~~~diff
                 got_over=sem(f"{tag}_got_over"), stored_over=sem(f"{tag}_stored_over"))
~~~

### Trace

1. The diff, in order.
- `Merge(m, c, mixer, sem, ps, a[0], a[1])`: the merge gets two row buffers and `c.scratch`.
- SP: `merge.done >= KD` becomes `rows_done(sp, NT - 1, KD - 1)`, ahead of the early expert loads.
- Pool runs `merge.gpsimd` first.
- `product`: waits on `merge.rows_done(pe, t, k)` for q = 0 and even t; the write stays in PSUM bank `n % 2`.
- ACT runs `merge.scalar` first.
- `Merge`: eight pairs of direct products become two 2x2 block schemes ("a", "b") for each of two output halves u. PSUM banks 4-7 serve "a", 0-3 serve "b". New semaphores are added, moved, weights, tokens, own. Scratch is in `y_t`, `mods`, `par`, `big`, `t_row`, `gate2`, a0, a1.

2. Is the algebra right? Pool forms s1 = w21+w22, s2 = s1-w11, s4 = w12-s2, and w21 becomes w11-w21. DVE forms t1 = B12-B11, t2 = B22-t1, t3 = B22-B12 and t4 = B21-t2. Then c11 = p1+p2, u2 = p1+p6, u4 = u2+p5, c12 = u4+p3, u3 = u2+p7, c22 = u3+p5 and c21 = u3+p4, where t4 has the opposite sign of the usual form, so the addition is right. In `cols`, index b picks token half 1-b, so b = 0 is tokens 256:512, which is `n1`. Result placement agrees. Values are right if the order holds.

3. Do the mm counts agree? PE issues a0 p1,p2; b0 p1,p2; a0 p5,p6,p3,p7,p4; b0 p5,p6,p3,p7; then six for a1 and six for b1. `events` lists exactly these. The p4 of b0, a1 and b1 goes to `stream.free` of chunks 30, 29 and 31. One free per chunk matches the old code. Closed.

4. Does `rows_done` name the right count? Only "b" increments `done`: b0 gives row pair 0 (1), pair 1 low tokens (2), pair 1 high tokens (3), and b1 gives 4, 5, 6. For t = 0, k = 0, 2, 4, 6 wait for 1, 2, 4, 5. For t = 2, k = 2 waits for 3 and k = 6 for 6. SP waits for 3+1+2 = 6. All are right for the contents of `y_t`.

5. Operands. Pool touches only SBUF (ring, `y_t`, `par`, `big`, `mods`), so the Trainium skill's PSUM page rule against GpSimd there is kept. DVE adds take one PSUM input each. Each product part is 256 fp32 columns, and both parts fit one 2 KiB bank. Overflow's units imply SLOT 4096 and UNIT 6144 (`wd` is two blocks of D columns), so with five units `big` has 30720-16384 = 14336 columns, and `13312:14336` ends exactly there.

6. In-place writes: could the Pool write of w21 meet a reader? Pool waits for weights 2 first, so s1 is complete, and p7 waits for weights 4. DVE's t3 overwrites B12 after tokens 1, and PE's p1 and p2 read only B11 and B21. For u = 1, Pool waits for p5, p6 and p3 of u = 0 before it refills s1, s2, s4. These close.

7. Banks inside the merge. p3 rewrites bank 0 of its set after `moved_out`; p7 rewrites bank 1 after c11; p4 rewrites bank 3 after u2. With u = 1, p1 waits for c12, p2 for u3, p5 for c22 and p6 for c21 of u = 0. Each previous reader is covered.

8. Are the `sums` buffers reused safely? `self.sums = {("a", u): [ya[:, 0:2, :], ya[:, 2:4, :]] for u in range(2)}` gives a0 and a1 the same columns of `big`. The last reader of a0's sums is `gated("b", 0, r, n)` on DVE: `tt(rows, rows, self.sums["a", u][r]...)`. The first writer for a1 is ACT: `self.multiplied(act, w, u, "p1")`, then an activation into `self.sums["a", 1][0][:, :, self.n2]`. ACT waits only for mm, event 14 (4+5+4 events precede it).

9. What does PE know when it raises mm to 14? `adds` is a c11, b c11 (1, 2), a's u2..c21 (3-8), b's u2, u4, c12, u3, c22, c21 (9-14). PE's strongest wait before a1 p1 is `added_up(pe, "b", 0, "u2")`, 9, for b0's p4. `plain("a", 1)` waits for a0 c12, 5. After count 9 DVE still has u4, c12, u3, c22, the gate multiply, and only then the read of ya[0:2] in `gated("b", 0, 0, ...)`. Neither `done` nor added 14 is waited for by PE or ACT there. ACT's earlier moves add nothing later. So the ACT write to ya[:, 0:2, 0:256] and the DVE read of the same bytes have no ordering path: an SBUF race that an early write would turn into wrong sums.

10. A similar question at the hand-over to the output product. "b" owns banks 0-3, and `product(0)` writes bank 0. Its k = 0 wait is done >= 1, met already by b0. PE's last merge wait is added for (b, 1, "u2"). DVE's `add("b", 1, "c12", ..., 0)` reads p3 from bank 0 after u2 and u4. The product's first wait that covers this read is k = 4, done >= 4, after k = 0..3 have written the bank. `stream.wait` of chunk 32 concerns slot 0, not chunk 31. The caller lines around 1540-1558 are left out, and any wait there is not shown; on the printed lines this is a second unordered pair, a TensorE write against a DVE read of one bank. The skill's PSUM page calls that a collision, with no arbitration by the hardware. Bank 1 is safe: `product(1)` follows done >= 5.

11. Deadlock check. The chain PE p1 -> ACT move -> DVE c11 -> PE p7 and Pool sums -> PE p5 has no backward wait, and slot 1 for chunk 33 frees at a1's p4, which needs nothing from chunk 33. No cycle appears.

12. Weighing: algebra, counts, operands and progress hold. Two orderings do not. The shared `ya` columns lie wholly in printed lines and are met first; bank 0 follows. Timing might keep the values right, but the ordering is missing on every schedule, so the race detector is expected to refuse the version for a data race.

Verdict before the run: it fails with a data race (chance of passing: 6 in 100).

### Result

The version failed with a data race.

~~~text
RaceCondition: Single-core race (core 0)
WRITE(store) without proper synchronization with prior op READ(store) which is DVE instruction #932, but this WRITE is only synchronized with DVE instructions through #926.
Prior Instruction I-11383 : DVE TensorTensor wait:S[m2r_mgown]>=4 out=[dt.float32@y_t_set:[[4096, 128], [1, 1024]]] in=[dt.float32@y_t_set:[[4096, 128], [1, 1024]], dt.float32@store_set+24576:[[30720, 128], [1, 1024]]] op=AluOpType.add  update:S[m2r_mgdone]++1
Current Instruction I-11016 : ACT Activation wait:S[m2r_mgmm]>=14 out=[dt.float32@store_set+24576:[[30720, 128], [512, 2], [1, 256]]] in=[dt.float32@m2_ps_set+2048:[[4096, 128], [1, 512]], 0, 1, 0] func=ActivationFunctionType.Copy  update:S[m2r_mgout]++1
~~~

================================

WORK REQUIRED: Please reproduce every record shown above, exactly as written.

EXERCISE SOLUTION:
~~~diff
                 got_over=sem(f"{tag}_got_over"), stored_over=sem(f"{tag}_stored_over"))
~~~

### Trace

1. The diff, in order.
- `Merge(m, c, mixer, sem, ps, a[0], a[1])`: the merge gets two row buffers and `c.scratch`.
- SP: `merge.done >= KD` becomes `rows_done(sp, NT - 1, KD - 1)`, ahead of the early expert loads.
- Pool runs `merge.gpsimd` first.
- `product`: waits on `merge.rows_done(pe, t, k)` for q = 0 and even t; the write stays in PSUM bank `n % 2`.
- ACT runs `merge.scalar` first.
- `Merge`: eight pairs of direct products become two 2x2 block schemes ("a", "b") for each of two output halves u. PSUM banks 4-7 serve "a", 0-3 serve "b". New semaphores are added, moved, weights, tokens, own. Scratch is in `y_t`, `mods`, `par`, `big`, `t_row`, `gate2`, a0, a1.

2. Is the algebra right? Pool forms s1 = w21+w22, s2 = s1-w11, s4 = w12-s2, and w21 becomes w11-w21. DVE forms t1 = B12-B11, t2 = B22-t1, t3 = B22-B12 and t4 = B21-t2. Then c11 = p1+p2, u2 = p1+p6, u4 = u2+p5, c12 = u4+p3, u3 = u2+p7, c22 = u3+p5 and c21 = u3+p4, where t4 has the opposite sign of the usual form, so the addition is right. In `cols`, index b picks token half 1-b, so b = 0 is tokens 256:512, which is `n1`. Result placement agrees. Values are right if the order holds.

3. Do the mm counts agree? PE issues a0 p1,p2; b0 p1,p2; a0 p5,p6,p3,p7,p4; b0 p5,p6,p3,p7; then six for a1 and six for b1. `events` lists exactly these. The p4 of b0, a1 and b1 goes to `stream.free` of chunks 30, 29 and 31. One free per chunk matches the old code. Closed.

4. Does `rows_done` name the right count? Only "b" increments `done`: b0 gives row pair 0 (1), pair 1 low tokens (2), pair 1 high tokens (3), and b1 gives 4, 5, 6. For t = 0, k = 0, 2, 4, 6 wait for 1, 2, 4, 5. For t = 2, k = 2 waits for 3 and k = 6 for 6. SP waits for 3+1+2 = 6. All are right for the contents of `y_t`.

5. Operands. Pool touches only SBUF (ring, `y_t`, `par`, `big`, `mods`), so the Trainium skill's PSUM page rule against GpSimd there is kept. DVE adds take one PSUM input each. Each product part is 256 fp32 columns, and both parts fit one 2 KiB bank. Overflow's units imply SLOT 4096 and UNIT 6144 (`wd` is two blocks of D columns), so with five units `big` has 30720-16384 = 14336 columns, and `13312:14336` ends exactly there.

6. In-place writes: could the Pool write of w21 meet a reader? Pool waits for weights 2 first, so s1 is complete, and p7 waits for weights 4. DVE's t3 overwrites B12 after tokens 1, and PE's p1 and p2 read only B11 and B21. For u = 1, Pool waits for p5, p6 and p3 of u = 0 before it refills s1, s2, s4. These close.

7. Banks inside the merge. p3 rewrites bank 0 of its set after `moved_out`; p7 rewrites bank 1 after c11; p4 rewrites bank 3 after u2. With u = 1, p1 waits for c12, p2 for u3, p5 for c22 and p6 for c21 of u = 0. Each previous reader is covered.

8. Are the `sums` buffers reused safely? `self.sums = {("a", u): [ya[:, 0:2, :], ya[:, 2:4, :]] for u in range(2)}` gives a0 and a1 the same columns of `big`. The last reader of a0's sums is `gated("b", 0, r, n)` on DVE: `tt(rows, rows, self.sums["a", u][r]...)`. The first writer for a1 is ACT: `self.multiplied(act, w, u, "p1")`, then an activation into `self.sums["a", 1][0][:, :, self.n2]`. ACT waits only for mm, event 14 (4+5+4 events precede it).

9. What does PE know when it raises mm to 14? `adds` is a c11, b c11 (1, 2), a's u2..c21 (3-8), b's u2, u4, c12, u3, c22, c21 (9-14). PE's strongest wait before a1 p1 is `added_up(pe, "b", 0, "u2")`, 9, for b0's p4. `plain("a", 1)` waits for a0 c12, 5. After count 9 DVE still has u4, c12, u3, c22, the gate multiply, and only then the read of ya[0:2] in `gated("b", 0, 0, ...)`. Neither `done` nor added 14 is waited for by PE or ACT there. ACT's earlier moves add nothing later. So the ACT write to ya[:, 0:2, 0:256] and the DVE read of the same bytes have no ordering path: an SBUF race that an early write would turn into wrong sums.

10. A similar question at the hand-over to the output product. "b" owns banks 0-3, and `product(0)` writes bank 0. Its k = 0 wait is done >= 1, met already by b0. PE's last merge wait is added for (b, 1, "u2"). DVE's `add("b", 1, "c12", ..., 0)` reads p3 from bank 0 after u2 and u4. The product's first wait that covers this read is k = 4, done >= 4, after k = 0..3 have written the bank. `stream.wait` of chunk 32 concerns slot 0, not chunk 31. The caller lines around 1540-1558 are left out, and any wait there is not shown; on the printed lines this is a second unordered pair, a TensorE write against a DVE read of one bank. The skill's PSUM page calls that a collision, with no arbitration by the hardware. Bank 1 is safe: `product(1)` follows done >= 5.

11. Deadlock check. The chain PE p1 -> ACT move -> DVE c11 -> PE p7 and Pool sums -> PE p5 has no backward wait, and slot 1 for chunk 33 frees at a1's p4, which needs nothing from chunk 33. No cycle appears.

12. Weighing: algebra, counts, operands and progress hold. Two orderings do not. The shared `ya` columns lie wholly in printed lines and are met first; bank 0 follows. Timing might keep the values right, but the ordering is missing on every schedule, so the race detector is expected to refuse the version for a data race.

Verdict before the run: it fails with a data race (chance of passing: 6 in 100).

### Result

The version failed with a data race.

~~~text
RaceCondition: Single-core race (core 0)
WRITE(store) without proper synchronization with prior op READ(store) which is DVE instruction #932, but this WRITE is only synchronized with DVE instructions through #926.
Prior Instruction I-11383 : DVE TensorTensor wait:S[m2r_mgown]>=4 out=[dt.float32@y_t_set:[[4096, 128], [1, 1024]]] in=[dt.float32@y_t_set:[[4096, 128], [1, 1024]], dt.float32@store_set+24576:[[30720, 128], [1, 1024]]] op=AluOpType.add  update:S[m2r_mgdone]++1
Current Instruction I-11016 : ACT Activation wait:S[m2r_mgmm]>=14 out=[dt.float32@store_set+24576:[[30720, 128], [512, 2], [1, 256]]] in=[dt.float32@m2_ps_set+2048:[[4096, 128], [1, 512]], 0, 1, 0] func=ActivationFunctionType.Copy  update:S[m2r_mgout]++1
~~~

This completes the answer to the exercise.